→ Input records
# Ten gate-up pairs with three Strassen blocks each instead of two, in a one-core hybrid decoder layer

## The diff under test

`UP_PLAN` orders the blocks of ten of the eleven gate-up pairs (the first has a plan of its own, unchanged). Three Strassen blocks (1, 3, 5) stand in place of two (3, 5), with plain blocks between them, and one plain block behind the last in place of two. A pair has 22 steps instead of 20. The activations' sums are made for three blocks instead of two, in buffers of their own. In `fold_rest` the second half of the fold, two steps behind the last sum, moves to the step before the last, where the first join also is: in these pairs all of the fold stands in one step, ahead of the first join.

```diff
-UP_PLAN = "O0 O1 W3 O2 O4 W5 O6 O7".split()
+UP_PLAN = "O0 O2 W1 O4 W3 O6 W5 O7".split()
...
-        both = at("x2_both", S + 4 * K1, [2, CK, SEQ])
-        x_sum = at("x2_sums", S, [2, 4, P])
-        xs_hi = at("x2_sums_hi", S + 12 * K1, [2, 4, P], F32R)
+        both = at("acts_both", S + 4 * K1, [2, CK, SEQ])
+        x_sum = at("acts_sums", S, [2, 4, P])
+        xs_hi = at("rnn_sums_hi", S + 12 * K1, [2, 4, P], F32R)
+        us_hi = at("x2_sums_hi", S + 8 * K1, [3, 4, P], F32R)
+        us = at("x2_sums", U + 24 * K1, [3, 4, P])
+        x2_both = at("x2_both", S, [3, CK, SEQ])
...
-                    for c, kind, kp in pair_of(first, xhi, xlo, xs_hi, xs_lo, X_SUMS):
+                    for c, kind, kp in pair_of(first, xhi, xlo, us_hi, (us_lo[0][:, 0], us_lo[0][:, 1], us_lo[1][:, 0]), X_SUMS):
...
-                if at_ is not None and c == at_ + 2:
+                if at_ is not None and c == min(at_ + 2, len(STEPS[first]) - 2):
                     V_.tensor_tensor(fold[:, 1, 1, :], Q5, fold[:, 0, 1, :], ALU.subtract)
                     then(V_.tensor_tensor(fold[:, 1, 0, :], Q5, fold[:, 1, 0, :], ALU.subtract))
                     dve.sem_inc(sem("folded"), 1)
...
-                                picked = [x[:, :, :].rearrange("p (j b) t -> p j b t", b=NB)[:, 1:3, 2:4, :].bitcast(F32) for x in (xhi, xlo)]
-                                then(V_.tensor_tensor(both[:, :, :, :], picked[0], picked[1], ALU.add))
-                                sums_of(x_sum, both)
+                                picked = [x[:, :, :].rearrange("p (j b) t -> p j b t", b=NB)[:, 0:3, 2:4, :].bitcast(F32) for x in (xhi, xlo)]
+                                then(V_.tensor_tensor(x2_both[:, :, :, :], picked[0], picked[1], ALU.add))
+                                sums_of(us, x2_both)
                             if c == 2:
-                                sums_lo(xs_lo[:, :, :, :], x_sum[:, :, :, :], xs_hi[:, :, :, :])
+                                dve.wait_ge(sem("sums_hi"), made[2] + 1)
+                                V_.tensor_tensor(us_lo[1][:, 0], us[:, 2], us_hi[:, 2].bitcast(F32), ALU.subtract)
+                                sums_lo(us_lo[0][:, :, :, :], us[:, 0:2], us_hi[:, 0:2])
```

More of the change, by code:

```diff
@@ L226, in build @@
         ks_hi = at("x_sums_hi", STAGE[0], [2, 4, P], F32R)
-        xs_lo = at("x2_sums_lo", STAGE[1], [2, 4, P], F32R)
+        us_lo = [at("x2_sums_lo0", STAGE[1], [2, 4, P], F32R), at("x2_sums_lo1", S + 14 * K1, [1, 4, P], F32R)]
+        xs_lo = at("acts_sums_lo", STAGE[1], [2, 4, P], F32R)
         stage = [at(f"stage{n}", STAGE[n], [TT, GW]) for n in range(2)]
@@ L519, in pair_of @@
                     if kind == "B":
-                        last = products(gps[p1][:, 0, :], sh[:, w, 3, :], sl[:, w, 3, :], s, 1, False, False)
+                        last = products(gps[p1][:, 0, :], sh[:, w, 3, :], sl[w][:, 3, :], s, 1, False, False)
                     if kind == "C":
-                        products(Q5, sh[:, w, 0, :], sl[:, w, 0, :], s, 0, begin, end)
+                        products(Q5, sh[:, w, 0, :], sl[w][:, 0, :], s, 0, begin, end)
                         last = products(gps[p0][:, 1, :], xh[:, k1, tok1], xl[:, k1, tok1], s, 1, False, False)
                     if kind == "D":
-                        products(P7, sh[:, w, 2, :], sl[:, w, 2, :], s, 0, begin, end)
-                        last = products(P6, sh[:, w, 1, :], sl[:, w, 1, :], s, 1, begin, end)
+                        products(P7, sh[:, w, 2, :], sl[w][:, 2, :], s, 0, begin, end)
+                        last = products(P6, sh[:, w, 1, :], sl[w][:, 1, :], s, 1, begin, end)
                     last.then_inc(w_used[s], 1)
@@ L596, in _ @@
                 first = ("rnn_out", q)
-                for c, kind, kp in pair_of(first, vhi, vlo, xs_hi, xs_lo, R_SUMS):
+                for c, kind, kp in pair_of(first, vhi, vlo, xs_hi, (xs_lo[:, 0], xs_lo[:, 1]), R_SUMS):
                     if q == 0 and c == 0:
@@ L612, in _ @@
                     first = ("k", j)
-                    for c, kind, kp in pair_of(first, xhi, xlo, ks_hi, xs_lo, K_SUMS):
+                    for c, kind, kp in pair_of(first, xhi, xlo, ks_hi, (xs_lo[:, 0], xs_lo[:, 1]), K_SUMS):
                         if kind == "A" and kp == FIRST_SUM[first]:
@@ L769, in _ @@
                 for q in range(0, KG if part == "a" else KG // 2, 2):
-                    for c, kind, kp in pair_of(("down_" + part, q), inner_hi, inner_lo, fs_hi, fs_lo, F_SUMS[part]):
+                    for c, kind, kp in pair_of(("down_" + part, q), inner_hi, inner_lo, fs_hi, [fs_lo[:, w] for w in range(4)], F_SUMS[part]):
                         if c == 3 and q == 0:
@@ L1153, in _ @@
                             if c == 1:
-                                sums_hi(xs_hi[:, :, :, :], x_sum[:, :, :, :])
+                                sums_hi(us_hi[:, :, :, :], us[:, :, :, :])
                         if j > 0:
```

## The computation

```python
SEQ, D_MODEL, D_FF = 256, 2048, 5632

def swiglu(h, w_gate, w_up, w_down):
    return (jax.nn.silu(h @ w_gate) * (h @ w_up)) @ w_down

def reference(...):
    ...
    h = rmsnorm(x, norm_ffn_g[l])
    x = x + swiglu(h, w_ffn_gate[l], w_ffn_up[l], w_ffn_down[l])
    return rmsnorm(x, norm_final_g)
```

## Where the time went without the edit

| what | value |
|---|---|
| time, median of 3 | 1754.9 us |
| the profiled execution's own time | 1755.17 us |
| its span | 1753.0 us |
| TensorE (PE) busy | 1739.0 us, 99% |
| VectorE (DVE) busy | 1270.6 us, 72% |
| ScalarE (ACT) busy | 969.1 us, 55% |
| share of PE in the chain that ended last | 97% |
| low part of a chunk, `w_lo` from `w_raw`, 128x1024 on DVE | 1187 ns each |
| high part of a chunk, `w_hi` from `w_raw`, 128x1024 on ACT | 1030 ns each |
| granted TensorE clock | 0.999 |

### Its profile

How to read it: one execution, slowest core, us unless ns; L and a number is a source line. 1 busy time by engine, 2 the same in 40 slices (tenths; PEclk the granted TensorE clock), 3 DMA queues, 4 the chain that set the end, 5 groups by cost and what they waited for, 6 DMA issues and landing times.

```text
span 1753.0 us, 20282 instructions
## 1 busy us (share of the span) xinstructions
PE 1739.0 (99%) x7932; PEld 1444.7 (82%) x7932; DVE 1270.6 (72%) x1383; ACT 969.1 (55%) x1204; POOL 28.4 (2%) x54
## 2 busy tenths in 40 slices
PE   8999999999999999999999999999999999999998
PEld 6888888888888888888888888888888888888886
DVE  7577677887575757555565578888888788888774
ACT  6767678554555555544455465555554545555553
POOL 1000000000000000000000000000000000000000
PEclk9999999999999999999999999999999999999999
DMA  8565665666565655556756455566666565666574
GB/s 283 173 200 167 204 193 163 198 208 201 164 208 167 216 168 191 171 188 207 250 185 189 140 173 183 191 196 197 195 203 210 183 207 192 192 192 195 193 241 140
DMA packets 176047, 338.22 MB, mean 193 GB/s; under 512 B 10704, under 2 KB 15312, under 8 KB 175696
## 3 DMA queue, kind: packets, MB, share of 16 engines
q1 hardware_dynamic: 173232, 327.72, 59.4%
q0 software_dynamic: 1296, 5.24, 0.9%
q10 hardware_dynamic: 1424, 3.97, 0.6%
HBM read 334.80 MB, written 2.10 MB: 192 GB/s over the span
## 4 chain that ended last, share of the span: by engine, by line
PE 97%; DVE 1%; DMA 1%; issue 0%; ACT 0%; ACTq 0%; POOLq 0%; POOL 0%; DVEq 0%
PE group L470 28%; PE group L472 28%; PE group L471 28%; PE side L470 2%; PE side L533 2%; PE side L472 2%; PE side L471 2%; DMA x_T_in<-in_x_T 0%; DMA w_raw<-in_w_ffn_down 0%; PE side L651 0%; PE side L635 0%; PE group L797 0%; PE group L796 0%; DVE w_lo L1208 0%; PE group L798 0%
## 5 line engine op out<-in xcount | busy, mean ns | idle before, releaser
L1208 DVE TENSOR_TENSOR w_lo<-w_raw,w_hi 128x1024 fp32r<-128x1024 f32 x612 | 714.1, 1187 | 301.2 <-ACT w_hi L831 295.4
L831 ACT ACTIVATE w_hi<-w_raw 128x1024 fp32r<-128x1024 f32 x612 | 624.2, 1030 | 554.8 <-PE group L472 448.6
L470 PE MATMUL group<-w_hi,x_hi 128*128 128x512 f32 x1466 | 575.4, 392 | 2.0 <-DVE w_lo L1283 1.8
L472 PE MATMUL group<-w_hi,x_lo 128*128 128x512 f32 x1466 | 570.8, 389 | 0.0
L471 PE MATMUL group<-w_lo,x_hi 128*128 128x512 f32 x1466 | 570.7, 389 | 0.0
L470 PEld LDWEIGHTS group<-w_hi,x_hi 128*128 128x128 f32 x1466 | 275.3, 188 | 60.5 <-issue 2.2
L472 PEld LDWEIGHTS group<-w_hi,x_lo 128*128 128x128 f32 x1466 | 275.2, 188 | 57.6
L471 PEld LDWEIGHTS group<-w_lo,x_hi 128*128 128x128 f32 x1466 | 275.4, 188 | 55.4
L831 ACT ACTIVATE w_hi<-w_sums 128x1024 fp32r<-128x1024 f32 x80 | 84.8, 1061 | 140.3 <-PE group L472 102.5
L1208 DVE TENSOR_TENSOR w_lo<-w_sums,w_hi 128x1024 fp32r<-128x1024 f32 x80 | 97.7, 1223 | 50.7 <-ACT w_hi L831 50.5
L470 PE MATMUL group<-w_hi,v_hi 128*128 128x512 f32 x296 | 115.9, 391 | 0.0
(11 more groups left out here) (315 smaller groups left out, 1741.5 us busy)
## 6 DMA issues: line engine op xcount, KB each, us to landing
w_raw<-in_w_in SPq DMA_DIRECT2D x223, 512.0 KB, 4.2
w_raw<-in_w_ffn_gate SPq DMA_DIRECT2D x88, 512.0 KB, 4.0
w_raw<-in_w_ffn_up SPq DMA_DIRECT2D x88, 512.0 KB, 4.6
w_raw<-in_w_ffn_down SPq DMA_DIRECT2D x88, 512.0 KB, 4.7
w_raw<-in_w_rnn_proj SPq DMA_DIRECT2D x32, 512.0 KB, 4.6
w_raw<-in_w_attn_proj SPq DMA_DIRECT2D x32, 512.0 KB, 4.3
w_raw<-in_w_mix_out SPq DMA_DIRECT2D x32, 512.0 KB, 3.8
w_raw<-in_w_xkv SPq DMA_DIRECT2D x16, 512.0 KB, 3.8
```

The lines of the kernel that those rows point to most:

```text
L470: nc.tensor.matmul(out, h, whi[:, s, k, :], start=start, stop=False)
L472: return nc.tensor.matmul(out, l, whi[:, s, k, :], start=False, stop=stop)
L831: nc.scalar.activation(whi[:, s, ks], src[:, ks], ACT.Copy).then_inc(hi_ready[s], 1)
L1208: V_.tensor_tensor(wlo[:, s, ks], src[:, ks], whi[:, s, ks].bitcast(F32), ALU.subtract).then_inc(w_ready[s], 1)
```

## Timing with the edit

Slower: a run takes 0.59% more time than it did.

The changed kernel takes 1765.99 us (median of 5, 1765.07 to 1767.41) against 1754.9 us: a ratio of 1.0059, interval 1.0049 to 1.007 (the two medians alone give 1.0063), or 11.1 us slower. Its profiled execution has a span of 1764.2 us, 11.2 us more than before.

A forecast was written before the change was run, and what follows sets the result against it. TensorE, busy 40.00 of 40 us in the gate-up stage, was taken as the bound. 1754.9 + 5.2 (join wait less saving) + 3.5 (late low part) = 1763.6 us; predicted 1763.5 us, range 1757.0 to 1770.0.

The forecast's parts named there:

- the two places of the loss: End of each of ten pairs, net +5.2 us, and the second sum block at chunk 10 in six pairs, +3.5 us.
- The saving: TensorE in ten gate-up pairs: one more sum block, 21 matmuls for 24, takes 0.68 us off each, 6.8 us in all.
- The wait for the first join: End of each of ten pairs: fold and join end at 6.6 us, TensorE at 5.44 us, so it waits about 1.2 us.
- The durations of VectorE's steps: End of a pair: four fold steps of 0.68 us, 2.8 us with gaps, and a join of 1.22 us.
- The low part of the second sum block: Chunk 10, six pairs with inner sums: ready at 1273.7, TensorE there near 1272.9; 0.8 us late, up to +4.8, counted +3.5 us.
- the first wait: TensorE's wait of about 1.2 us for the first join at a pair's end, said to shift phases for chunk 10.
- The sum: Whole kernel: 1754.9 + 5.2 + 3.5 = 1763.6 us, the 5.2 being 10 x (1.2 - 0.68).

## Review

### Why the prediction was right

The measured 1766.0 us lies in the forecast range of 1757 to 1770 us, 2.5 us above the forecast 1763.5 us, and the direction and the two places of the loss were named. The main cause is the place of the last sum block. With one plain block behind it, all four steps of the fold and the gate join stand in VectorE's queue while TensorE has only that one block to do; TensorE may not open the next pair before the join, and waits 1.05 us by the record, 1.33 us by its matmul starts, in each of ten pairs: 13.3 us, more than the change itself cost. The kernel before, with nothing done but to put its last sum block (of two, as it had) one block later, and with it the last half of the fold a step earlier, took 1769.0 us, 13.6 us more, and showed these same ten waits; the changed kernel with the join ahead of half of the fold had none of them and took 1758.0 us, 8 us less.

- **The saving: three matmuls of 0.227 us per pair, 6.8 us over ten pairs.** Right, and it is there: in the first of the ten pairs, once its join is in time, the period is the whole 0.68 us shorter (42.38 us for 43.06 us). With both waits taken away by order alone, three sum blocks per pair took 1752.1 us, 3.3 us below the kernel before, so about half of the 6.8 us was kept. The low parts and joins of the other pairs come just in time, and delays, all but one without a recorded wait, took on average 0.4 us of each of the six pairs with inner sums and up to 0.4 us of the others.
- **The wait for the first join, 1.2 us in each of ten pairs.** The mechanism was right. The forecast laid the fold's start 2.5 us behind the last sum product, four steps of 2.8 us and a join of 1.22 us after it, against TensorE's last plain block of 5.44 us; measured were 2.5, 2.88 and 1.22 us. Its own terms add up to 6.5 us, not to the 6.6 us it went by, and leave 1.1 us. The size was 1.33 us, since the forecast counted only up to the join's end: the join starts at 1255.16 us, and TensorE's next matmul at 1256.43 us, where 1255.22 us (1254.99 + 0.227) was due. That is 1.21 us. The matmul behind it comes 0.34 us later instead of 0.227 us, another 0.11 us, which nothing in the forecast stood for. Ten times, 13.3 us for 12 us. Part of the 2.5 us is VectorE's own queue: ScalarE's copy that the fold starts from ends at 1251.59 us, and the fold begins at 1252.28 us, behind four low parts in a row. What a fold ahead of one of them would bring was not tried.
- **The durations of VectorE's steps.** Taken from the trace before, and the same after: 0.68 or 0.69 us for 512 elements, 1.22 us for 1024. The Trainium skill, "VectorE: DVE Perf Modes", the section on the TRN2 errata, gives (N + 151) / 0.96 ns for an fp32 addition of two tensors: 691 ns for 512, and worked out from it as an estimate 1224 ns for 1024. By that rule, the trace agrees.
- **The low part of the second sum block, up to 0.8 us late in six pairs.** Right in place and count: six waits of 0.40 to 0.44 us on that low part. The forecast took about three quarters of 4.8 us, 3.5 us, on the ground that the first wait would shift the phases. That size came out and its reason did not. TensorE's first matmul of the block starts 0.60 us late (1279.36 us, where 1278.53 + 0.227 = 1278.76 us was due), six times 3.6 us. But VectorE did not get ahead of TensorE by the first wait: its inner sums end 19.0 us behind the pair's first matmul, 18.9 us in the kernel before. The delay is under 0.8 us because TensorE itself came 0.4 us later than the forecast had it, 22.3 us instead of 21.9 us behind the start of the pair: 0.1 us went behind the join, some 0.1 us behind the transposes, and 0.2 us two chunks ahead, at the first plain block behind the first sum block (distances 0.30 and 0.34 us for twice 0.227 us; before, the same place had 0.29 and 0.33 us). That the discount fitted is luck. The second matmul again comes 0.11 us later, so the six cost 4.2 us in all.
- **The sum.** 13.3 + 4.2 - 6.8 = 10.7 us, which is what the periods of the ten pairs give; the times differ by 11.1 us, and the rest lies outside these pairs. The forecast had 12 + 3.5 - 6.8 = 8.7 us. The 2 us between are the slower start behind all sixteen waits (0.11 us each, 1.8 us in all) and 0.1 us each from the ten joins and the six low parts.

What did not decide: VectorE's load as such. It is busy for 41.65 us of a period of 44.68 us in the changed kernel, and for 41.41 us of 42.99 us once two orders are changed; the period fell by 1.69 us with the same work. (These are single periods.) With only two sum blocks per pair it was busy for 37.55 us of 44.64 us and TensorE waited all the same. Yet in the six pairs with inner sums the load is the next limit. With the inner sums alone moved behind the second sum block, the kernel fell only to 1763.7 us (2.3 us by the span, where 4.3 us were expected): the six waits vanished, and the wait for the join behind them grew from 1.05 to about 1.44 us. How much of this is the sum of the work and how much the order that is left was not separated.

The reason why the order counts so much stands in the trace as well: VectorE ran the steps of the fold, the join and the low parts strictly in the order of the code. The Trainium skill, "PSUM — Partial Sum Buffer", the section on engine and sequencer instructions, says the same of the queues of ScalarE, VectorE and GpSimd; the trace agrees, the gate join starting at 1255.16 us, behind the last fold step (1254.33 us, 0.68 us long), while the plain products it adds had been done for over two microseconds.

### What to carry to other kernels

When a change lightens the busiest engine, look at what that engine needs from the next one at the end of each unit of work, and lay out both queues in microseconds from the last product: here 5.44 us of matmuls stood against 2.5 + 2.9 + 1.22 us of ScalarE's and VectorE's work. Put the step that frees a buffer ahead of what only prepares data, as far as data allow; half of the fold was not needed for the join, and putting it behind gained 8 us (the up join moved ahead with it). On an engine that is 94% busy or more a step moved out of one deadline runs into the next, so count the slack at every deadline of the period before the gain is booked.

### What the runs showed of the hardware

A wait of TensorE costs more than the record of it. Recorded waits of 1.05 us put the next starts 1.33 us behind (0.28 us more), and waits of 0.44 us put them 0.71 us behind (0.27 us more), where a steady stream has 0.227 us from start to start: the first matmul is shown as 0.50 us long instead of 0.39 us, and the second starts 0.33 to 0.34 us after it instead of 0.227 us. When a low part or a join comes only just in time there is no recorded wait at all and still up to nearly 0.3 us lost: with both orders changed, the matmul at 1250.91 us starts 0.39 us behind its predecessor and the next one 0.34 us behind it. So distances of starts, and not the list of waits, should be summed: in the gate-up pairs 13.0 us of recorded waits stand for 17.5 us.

→ Assigned task
Which lines of the records contain the word "joins"? Copy each of them.

→ Output for this exercise
- **The saving: three matmuls of 0.227 us per pair, 6.8 us over ten pairs.** Right, and it is there: in the first of the ten pairs, once its join is in time, the period is the whole 0.68 us shorter (42.38 us for 43.06 us). With both waits taken away by order alone, three sum blocks per pair took 1752.1 us, 3.3 us below the kernel before, so about half of the 6.8 us was kept. The low parts and joins of the other pairs come just in time, and delays, all but one without a recorded wait, took on average 0.4 us of each of the six pairs with inner sums and up to 0.4 us of the others.
- **The sum.** 13.3 + 4.2 - 6.8 = 10.7 us, which is what the periods of the ten pairs give; the times differ by 11.1 us, and the rest lies outside these pairs. The forecast had 12 + 3.5 - 6.8 = 8.7 us. The 2 us between are the slower start behind all sixteen waits (0.11 us each, 1.8 us in all) and 0.1 us each from the ten joins and the six low parts.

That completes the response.